* _Data supplied_
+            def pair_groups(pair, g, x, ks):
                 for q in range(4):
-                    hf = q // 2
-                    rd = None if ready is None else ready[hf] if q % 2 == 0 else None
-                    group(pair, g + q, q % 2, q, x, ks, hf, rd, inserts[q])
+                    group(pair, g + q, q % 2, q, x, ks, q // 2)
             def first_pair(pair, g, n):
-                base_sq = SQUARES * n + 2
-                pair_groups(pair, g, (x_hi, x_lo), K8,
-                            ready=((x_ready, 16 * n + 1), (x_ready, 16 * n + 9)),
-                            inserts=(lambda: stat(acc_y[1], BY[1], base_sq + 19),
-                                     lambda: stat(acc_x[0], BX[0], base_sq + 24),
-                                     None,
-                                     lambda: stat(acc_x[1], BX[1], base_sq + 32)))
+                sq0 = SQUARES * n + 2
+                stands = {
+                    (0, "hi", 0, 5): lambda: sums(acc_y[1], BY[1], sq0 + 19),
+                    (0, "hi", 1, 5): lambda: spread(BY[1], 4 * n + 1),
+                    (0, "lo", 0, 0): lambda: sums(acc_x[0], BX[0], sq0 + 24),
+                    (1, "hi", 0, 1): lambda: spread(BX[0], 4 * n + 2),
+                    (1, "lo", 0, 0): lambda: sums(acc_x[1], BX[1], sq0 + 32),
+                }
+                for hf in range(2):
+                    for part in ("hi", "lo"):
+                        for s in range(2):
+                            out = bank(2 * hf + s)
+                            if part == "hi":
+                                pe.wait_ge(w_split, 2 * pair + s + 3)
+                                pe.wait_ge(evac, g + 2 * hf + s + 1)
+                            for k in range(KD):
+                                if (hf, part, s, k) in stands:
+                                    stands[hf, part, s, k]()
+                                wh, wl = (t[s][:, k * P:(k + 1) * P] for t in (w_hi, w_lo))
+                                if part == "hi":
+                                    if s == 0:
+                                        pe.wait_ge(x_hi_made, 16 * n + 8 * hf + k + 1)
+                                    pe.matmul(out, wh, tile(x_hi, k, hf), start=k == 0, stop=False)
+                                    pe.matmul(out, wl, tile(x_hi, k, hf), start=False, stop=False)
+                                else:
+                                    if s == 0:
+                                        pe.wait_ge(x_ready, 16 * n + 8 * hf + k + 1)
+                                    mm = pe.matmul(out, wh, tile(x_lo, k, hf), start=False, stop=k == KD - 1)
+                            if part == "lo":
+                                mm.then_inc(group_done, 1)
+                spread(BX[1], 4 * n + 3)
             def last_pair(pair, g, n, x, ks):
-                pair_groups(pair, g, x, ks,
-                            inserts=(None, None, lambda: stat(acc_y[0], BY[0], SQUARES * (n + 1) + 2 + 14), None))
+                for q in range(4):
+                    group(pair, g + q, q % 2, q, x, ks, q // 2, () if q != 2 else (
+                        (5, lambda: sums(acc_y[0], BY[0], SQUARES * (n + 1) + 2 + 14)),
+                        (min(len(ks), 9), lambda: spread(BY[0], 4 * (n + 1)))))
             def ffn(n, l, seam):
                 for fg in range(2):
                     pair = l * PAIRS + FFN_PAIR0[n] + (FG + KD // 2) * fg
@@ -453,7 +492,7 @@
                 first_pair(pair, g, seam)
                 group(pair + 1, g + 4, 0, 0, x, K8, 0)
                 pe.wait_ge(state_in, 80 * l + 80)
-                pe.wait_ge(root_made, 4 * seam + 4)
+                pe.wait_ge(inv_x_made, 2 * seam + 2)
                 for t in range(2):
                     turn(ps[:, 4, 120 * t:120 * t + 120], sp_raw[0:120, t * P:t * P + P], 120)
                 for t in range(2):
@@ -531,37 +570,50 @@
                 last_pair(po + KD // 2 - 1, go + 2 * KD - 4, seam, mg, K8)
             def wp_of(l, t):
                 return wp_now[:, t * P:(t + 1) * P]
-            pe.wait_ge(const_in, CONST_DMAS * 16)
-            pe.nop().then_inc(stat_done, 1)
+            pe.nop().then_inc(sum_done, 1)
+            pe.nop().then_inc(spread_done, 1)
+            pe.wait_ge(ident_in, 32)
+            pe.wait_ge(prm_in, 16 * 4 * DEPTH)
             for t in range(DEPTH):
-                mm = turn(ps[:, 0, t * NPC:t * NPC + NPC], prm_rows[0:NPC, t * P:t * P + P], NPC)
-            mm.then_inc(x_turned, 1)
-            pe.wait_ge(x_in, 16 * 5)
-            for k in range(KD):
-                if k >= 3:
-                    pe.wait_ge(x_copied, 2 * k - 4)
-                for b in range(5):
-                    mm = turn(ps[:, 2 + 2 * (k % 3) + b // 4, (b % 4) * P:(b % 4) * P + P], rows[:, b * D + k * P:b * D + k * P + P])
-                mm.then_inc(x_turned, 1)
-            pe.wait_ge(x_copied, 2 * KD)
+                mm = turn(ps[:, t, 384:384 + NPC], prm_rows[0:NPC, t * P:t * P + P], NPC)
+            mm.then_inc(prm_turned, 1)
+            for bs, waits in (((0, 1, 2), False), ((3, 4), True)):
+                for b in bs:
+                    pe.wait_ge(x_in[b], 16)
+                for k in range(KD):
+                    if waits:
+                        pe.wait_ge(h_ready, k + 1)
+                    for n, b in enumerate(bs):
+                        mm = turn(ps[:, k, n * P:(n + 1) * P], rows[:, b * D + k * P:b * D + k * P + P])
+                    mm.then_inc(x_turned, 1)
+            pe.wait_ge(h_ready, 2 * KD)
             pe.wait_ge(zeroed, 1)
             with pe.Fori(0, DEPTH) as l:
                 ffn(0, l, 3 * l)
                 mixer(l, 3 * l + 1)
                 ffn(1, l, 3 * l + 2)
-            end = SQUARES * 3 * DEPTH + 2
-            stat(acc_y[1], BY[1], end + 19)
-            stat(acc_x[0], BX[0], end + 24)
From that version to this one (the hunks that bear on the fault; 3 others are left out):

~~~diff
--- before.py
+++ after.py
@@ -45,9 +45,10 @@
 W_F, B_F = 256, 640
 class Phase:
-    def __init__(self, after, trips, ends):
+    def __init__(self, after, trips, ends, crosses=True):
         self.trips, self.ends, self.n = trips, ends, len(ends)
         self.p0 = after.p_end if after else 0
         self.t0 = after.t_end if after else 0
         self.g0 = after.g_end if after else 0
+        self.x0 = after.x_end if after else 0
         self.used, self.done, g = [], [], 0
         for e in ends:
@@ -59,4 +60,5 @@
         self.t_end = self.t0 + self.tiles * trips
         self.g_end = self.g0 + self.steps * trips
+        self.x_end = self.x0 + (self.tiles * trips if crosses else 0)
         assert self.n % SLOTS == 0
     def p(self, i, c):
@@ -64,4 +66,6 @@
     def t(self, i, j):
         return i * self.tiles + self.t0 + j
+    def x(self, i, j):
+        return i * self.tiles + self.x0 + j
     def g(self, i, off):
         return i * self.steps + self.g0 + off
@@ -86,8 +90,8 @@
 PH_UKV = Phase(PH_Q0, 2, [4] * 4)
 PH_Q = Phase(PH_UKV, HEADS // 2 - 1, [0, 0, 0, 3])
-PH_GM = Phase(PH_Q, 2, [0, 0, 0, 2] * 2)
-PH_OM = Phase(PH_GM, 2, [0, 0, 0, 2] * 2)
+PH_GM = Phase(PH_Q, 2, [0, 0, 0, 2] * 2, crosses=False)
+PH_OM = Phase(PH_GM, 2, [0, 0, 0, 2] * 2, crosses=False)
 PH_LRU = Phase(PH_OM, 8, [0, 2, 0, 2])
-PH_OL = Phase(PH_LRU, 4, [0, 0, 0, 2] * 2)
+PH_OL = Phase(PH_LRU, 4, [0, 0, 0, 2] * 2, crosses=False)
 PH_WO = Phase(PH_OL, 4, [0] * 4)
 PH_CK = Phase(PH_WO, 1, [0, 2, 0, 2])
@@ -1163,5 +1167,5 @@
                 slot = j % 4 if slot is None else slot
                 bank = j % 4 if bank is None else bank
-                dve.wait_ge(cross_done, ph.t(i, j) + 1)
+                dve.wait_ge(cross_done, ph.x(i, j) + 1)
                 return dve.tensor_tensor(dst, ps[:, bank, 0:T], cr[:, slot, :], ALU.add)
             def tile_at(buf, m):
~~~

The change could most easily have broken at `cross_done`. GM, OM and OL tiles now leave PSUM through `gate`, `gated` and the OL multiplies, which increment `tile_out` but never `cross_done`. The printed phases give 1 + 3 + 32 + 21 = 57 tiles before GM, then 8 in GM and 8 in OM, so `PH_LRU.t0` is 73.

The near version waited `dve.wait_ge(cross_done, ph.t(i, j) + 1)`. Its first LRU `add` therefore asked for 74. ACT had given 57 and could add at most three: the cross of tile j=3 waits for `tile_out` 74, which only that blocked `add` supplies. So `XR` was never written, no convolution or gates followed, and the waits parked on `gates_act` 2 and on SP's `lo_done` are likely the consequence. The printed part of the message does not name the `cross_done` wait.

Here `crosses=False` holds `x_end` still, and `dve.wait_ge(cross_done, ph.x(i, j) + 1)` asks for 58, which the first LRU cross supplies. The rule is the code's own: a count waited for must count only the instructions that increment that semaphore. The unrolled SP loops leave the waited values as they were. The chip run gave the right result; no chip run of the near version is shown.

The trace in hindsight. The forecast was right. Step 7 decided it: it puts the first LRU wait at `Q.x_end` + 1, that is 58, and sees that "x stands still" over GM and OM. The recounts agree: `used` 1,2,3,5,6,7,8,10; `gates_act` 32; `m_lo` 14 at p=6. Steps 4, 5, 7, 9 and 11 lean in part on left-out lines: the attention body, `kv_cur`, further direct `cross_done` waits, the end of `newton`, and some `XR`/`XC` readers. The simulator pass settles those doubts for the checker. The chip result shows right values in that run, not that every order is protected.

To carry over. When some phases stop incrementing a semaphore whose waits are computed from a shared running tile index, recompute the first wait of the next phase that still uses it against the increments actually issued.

* _About this task_
Copy out all lines of the material containing the word "ends".

* _Exercise answer_
-    def __init__(self, after, trips, ends):
+    def __init__(self, after, trips, ends, crosses=True):
         self.trips, self.ends, self.n = trips, ends, len(ends)
         for e in ends:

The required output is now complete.